Every entry below should be printed exactly.

(Extracted records)
━━━

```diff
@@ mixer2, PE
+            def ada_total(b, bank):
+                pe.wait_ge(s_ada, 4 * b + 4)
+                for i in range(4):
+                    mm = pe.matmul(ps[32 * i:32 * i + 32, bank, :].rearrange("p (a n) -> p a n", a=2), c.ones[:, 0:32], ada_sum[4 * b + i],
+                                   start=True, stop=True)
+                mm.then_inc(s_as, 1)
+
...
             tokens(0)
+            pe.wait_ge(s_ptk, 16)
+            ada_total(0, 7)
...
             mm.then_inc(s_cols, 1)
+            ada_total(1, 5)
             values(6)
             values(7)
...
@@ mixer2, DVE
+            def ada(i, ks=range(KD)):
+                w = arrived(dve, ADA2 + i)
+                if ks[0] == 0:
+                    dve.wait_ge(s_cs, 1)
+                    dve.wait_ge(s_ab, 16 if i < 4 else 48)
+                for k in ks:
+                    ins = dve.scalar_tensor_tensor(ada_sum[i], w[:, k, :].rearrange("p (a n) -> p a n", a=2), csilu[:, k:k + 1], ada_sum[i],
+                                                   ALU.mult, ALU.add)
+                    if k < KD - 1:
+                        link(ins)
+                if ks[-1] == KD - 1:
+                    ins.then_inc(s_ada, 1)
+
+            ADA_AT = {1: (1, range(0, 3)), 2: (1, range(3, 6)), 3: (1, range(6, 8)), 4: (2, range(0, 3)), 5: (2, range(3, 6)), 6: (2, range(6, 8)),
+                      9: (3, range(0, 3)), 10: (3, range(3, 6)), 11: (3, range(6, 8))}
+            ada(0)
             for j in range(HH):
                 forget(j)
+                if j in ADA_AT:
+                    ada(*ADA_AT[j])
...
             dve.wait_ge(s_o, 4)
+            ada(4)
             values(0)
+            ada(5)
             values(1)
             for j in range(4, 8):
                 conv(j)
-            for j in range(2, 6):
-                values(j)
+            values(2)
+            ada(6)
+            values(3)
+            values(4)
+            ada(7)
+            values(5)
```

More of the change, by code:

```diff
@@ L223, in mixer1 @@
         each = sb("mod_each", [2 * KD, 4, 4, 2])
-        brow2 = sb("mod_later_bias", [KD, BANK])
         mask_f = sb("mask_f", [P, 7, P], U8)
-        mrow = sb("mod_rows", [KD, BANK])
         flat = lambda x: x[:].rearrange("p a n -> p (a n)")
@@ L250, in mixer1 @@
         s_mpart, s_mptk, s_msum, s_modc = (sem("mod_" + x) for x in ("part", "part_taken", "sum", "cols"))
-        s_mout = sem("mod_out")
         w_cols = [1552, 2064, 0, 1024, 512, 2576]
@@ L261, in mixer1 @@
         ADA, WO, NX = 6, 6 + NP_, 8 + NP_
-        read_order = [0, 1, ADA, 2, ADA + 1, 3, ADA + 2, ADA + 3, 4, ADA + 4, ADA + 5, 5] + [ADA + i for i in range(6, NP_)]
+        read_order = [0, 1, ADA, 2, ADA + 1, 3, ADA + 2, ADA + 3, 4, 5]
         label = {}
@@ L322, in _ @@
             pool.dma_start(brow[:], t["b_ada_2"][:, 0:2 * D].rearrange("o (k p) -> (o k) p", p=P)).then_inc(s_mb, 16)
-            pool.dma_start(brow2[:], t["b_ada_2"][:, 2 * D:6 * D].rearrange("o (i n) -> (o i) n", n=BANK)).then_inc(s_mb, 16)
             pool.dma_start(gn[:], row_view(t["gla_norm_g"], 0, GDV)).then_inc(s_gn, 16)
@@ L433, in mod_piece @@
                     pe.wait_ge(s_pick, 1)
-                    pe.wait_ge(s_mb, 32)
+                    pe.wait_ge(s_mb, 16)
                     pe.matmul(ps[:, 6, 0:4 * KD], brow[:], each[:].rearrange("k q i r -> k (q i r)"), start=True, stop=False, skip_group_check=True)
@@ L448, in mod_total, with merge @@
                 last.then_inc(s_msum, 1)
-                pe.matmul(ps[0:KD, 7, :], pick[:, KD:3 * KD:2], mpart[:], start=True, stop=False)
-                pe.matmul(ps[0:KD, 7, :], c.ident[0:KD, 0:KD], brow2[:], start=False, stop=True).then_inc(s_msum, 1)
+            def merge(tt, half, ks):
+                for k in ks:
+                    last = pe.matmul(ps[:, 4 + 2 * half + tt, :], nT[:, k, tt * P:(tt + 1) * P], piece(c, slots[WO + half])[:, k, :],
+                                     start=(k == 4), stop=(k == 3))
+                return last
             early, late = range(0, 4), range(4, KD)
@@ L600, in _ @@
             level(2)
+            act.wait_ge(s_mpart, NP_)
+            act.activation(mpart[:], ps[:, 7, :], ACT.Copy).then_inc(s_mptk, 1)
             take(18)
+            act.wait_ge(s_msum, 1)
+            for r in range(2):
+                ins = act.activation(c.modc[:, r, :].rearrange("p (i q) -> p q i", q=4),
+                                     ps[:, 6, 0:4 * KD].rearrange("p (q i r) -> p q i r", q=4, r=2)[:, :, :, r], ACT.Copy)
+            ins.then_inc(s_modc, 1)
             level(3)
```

━━━

■ **ANSWER FOR THE TASK**
```diff
@@ mixer2, PE
+            def ada_total(b, bank):
+                pe.wait_ge(s_ada, 4 * b + 4)
+                for i in range(4):
+                    mm = pe.matmul(ps[32 * i:32 * i + 32, bank, :].rearrange("p (a n) -> p a n", a=2), c.ones[:, 0:32], ada_sum[4 * b + i],
+                                   start=True, stop=True)
+                mm.then_inc(s_as, 1)
+
...
             tokens(0)
+            pe.wait_ge(s_ptk, 16)
+            ada_total(0, 7)
...
             mm.then_inc(s_cols, 1)
+            ada_total(1, 5)
             values(6)
             values(7)
...
@@ mixer2, DVE
+            def ada(i, ks=range(KD)):
+                w = arrived(dve, ADA2 + i)
+                if ks[0] == 0:
+                    dve.wait_ge(s_cs, 1)
+                    dve.wait_ge(s_ab, 16 if i < 4 else 48)
+                for k in ks:
+                    ins = dve.scalar_tensor_tensor(ada_sum[i], w[:, k, :].rearrange("p (a n) -> p a n", a=2), csilu[:, k:k + 1], ada_sum[i],
+                                                   ALU.mult, ALU.add)
+                    if k < KD - 1:
+                        link(ins)
+                if ks[-1] == KD - 1:
+                    ins.then_inc(s_ada, 1)
+
+            ADA_AT = {1: (1, range(0, 3)), 2: (1, range(3, 6)), 3: (1, range(6, 8)), 4: (2, range(0, 3)), 5: (2, range(3, 6)), 6: (2, range(6, 8)),
+                      9: (3, range(0, 3)), 10: (3, range(3, 6)), 11: (3, range(6, 8))}
+            ada(0)
             for j in range(HH):
                 forget(j)
+                if j in ADA_AT:
+                    ada(*ADA_AT[j])
...
             dve.wait_ge(s_o, 4)
+            ada(4)
             values(0)
+            ada(5)
             values(1)
             for j in range(4, 8):
                 conv(j)
-            for j in range(2, 6):
-                values(j)
+            values(2)
+            ada(6)
+            values(3)
+            values(4)
+            ada(7)
+            values(5)
```

More of the change, by code:

```diff
@@ L223, in mixer1 @@
         each = sb("mod_each", [2 * KD, 4, 4, 2])
-        brow2 = sb("mod_later_bias", [KD, BANK])
         mask_f = sb("mask_f", [P, 7, P], U8)
-        mrow = sb("mod_rows", [KD, BANK])
         flat = lambda x: x[:].rearrange("p a n -> p (a n)")
@@ L250, in mixer1 @@
         s_mpart, s_mptk, s_msum, s_modc = (sem("mod_" + x) for x in ("part", "part_taken", "sum", "cols"))
-        s_mout = sem("mod_out")
         w_cols = [1552, 2064, 0, 1024, 512, 2576]
@@ L261, in mixer1 @@
         ADA, WO, NX = 6, 6 + NP_, 8 + NP_
-        read_order = [0, 1, ADA, 2, ADA + 1, 3, ADA + 2, ADA + 3, 4, ADA + 4, ADA + 5, 5] + [ADA + i for i in range(6, NP_)]
+        read_order = [0, 1, ADA, 2, ADA + 1, 3, ADA + 2, ADA + 3, 4, 5]
         label = {}
@@ L322, in _ @@
             pool.dma_start(brow[:], t["b_ada_2"][:, 0:2 * D].rearrange("o (k p) -> (o k) p", p=P)).then_inc(s_mb, 16)
-            pool.dma_start(brow2[:], t["b_ada_2"][:, 2 * D:6 * D].rearrange("o (i n) -> (o i) n", n=BANK)).then_inc(s_mb, 16)
             pool.dma_start(gn[:], row_view(t["gla_norm_g"], 0, GDV)).then_inc(s_gn, 16)
@@ L433, in mod_piece @@
                     pe.wait_ge(s_pick, 1)
-                    pe.wait_ge(s_mb, 32)
+                    pe.wait_ge(s_mb, 16)
                     pe.matmul(ps[:, 6, 0:4 * KD], brow[:], each[:].rearrange("k q i r -> k (q i r)"), start=True, stop=False, skip_group_check=True)
@@ L448, in mod_total, with merge @@
                 last.then_inc(s_msum, 1)
-                pe.matmul(ps[0:KD, 7, :], pick[:, KD:3 * KD:2], mpart[:], start=True, stop=False)
-                pe.matmul(ps[0:KD, 7, :], c.ident[0:KD, 0:KD], brow2[:], start=False, stop=True).then_inc(s_msum, 1)
+            def merge(tt, half, ks):
+                for k in ks:
+                    last = pe.matmul(ps[:, 4 + 2 * half + tt, :], nT[:, k, tt * P:(tt + 1) * P], piece(c, slots[WO + half])[:, k, :],
+                                     start=(k == 4), stop=(k == 3))
+                return last
             early, late = range(0, 4), range(4, KD)
@@ L600, in _ @@
             level(2)
+            act.wait_ge(s_mpart, NP_)
+            act.activation(mpart[:], ps[:, 7, :], ACT.Copy).then_inc(s_mptk, 1)
             take(18)
+            act.wait_ge(s_msum, 1)
+            for r in range(2):
+                ins = act.activation(c.modc[:, r, :].rearrange("p (i q) -> p q i", q=4),
+                                     ps[:, 6, 0:4 * KD].rearrange("p (q i r) -> p q i r", q=4, r=2)[:, :, :, r], ACT.Copy)
+            ins.then_inc(s_modc, 1)
             level(3)
```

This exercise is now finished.